→ Aim of the exercise
Take from the data every line in which the word "matmul" is found.

→ Entries supplied
———
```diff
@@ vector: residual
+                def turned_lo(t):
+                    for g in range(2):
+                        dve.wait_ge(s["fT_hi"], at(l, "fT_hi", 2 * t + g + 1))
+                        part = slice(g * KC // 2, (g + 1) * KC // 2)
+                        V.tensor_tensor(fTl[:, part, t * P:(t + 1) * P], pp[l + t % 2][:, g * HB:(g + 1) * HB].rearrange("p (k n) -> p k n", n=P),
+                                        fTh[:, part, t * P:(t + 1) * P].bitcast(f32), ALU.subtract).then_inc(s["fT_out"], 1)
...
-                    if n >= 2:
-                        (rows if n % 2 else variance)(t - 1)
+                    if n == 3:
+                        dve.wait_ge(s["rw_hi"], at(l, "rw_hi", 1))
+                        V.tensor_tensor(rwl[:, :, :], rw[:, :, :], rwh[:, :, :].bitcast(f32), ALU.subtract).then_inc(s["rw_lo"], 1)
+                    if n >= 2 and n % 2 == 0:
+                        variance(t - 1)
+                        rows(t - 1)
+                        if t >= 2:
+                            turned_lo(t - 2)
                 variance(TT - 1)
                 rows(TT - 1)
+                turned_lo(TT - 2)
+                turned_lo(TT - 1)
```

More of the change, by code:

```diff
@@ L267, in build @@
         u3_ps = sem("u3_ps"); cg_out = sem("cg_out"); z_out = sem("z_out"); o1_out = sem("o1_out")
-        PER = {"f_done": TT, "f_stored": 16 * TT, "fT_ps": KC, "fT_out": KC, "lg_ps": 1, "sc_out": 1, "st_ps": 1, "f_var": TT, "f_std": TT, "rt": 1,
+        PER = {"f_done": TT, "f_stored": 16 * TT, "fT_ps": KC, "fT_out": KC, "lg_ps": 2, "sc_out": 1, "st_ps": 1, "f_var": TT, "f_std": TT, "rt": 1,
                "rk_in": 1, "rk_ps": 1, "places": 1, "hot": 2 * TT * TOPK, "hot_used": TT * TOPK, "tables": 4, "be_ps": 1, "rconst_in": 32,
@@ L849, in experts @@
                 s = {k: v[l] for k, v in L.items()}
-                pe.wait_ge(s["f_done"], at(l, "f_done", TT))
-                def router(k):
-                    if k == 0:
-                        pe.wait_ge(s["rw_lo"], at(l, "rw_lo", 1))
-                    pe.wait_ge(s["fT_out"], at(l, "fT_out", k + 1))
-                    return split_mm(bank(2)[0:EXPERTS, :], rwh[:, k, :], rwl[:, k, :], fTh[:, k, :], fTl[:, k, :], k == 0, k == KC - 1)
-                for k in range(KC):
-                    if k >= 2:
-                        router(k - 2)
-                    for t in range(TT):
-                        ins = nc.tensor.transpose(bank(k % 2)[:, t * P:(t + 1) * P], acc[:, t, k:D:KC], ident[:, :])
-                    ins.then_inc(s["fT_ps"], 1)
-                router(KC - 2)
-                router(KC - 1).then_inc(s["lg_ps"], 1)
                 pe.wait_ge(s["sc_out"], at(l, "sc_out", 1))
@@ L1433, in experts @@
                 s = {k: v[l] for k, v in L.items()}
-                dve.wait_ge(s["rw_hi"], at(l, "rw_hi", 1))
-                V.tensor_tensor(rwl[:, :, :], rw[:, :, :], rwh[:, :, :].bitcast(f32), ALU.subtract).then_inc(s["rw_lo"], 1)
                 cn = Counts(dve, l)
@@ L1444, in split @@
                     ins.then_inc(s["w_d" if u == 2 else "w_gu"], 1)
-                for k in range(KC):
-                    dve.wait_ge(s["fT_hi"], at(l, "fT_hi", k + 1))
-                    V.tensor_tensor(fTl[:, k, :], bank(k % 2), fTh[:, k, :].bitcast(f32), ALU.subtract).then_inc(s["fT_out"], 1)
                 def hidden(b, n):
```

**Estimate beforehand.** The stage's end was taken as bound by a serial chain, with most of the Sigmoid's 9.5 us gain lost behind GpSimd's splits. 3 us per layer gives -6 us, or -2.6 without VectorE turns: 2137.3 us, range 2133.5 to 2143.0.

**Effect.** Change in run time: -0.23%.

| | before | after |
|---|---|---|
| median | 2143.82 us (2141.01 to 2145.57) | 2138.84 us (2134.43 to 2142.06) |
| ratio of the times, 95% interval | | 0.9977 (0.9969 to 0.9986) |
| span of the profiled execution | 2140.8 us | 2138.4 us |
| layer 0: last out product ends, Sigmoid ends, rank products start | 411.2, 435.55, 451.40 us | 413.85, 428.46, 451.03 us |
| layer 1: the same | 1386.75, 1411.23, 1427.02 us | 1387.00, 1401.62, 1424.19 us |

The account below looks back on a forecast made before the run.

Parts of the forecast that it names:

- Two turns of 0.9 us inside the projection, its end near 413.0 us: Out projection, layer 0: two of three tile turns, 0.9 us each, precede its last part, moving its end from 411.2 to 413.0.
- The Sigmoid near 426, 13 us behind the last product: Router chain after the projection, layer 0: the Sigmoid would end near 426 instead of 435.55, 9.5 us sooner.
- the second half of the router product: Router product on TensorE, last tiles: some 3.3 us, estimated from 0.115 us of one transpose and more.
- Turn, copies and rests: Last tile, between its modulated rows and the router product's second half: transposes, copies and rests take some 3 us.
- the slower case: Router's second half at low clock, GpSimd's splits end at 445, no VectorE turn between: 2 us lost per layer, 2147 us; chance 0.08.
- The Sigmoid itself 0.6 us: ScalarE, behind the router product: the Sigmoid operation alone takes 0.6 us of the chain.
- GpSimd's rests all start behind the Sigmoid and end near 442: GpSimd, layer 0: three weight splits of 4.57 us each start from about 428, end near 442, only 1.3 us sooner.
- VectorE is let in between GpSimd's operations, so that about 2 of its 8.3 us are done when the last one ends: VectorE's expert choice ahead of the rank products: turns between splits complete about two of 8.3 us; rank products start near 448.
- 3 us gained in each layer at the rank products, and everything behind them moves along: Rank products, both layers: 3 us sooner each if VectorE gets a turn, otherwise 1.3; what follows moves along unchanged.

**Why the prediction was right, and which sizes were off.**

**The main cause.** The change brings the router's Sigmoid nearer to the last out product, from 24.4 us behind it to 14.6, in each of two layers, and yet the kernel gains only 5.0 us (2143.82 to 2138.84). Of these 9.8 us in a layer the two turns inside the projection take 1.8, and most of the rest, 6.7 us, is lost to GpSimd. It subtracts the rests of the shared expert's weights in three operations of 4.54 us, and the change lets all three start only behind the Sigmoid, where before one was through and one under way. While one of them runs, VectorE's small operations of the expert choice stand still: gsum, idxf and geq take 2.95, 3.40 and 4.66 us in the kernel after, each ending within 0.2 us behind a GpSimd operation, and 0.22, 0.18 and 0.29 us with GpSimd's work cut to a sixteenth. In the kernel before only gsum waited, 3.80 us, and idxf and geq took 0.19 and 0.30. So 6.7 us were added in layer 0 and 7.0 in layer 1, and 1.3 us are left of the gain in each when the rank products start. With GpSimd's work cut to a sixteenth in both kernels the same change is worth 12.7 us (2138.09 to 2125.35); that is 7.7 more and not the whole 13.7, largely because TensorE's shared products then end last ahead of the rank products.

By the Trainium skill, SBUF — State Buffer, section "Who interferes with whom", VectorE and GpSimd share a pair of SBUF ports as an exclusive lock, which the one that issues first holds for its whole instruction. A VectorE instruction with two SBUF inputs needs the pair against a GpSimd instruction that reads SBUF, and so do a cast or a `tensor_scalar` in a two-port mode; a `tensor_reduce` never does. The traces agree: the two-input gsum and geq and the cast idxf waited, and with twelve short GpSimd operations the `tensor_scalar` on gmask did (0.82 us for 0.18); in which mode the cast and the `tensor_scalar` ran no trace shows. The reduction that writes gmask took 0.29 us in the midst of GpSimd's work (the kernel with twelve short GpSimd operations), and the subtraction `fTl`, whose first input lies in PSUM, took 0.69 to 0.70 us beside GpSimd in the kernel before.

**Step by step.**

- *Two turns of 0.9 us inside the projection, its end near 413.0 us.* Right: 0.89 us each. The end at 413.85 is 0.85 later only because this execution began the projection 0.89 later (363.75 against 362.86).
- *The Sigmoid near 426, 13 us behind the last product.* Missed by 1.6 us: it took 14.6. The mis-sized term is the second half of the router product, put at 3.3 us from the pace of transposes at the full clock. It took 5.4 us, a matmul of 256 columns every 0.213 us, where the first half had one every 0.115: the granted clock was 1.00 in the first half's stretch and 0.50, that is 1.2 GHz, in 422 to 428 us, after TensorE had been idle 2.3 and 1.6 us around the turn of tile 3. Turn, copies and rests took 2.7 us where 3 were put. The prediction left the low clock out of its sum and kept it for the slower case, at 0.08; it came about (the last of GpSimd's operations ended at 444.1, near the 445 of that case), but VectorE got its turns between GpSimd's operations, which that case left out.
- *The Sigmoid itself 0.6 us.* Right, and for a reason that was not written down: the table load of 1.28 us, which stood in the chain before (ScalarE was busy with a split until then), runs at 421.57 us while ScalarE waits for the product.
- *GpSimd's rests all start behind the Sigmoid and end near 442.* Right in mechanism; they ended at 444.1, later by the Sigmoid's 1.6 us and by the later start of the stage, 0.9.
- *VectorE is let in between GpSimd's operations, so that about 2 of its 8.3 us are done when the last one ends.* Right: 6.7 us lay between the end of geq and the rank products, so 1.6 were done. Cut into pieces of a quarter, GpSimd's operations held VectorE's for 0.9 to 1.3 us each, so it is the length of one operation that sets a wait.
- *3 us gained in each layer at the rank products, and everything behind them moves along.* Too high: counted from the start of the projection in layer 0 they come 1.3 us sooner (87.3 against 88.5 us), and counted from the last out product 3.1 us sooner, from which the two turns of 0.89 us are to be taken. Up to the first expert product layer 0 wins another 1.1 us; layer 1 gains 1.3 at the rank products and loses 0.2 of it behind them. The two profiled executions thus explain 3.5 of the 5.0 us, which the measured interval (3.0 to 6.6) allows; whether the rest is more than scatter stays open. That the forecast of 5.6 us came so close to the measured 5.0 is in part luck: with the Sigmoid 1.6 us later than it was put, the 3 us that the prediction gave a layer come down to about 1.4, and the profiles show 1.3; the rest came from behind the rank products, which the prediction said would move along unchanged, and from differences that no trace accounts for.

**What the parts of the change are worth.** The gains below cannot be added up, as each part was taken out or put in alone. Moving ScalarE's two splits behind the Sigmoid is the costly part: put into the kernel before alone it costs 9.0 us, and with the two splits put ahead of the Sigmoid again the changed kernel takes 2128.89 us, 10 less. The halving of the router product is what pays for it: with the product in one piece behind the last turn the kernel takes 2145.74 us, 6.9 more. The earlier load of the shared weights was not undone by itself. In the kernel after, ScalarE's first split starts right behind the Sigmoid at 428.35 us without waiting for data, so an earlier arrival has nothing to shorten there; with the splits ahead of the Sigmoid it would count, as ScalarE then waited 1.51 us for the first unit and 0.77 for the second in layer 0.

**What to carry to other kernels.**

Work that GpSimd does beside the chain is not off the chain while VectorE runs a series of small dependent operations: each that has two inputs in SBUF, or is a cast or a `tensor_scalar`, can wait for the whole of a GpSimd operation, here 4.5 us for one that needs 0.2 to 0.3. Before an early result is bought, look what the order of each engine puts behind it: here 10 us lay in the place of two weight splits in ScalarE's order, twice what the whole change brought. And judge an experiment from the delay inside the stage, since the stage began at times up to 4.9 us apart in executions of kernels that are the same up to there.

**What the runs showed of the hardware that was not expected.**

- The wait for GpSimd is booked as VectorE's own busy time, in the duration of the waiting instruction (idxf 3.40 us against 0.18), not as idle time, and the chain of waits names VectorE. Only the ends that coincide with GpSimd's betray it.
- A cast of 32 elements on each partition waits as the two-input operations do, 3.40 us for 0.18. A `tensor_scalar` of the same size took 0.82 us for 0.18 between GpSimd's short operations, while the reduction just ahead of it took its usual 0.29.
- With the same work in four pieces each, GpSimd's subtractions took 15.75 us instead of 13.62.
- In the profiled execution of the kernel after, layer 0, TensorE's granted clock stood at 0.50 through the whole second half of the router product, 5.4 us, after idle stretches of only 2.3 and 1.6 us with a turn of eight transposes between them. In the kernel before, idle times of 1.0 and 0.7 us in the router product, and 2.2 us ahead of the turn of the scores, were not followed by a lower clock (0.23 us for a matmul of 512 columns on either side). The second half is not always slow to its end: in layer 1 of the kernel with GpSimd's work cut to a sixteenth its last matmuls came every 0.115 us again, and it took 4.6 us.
———
→ Solved exercise
- *The Sigmoid near 426, 13 us behind the last product.* Missed by 1.6 us: it took 14.6. The mis-sized term is the second half of the router product, put at 3.3 us from the pace of transposes at the full clock. It took 5.4 us, a matmul of 256 columns every 0.213 us, where the first half had one every 0.115: the granted clock was 1.00 in the first half's stretch and 0.50, that is 1.2 GHz, in 422 to 428 us, after TensorE had been idle 2.3 and 1.6 us around the turn of tile 3. Turn, copies and rests took 2.7 us where 3 were put. The prediction left the low clock out of its sum and kept it for the slower case, at 0.08; it came about (the last of GpSimd's operations ended at 444.1, near the 445 of that case), but VectorE got its turns between GpSimd's operations, which that case left out.
- In the profiled execution of the kernel after, layer 0, TensorE's granted clock stood at 0.50 through the whole second half of the router product, 5.4 us, after idle stretches of only 2.3 and 1.6 us with a turn of eight transposes between them. In the kernel before, idle times of 1.0 and 0.7 us in the router product, and 2.2 us ahead of the turn of the scores, were not followed by a lower clock (0.23 us for a matmul of 512 columns on either side). The second half is not always slow to its end: in layer 1 of the kernel with GpSimd's work cut to a sixteenth its last matmuls came every 0.115 us again, and it took 4.6 us.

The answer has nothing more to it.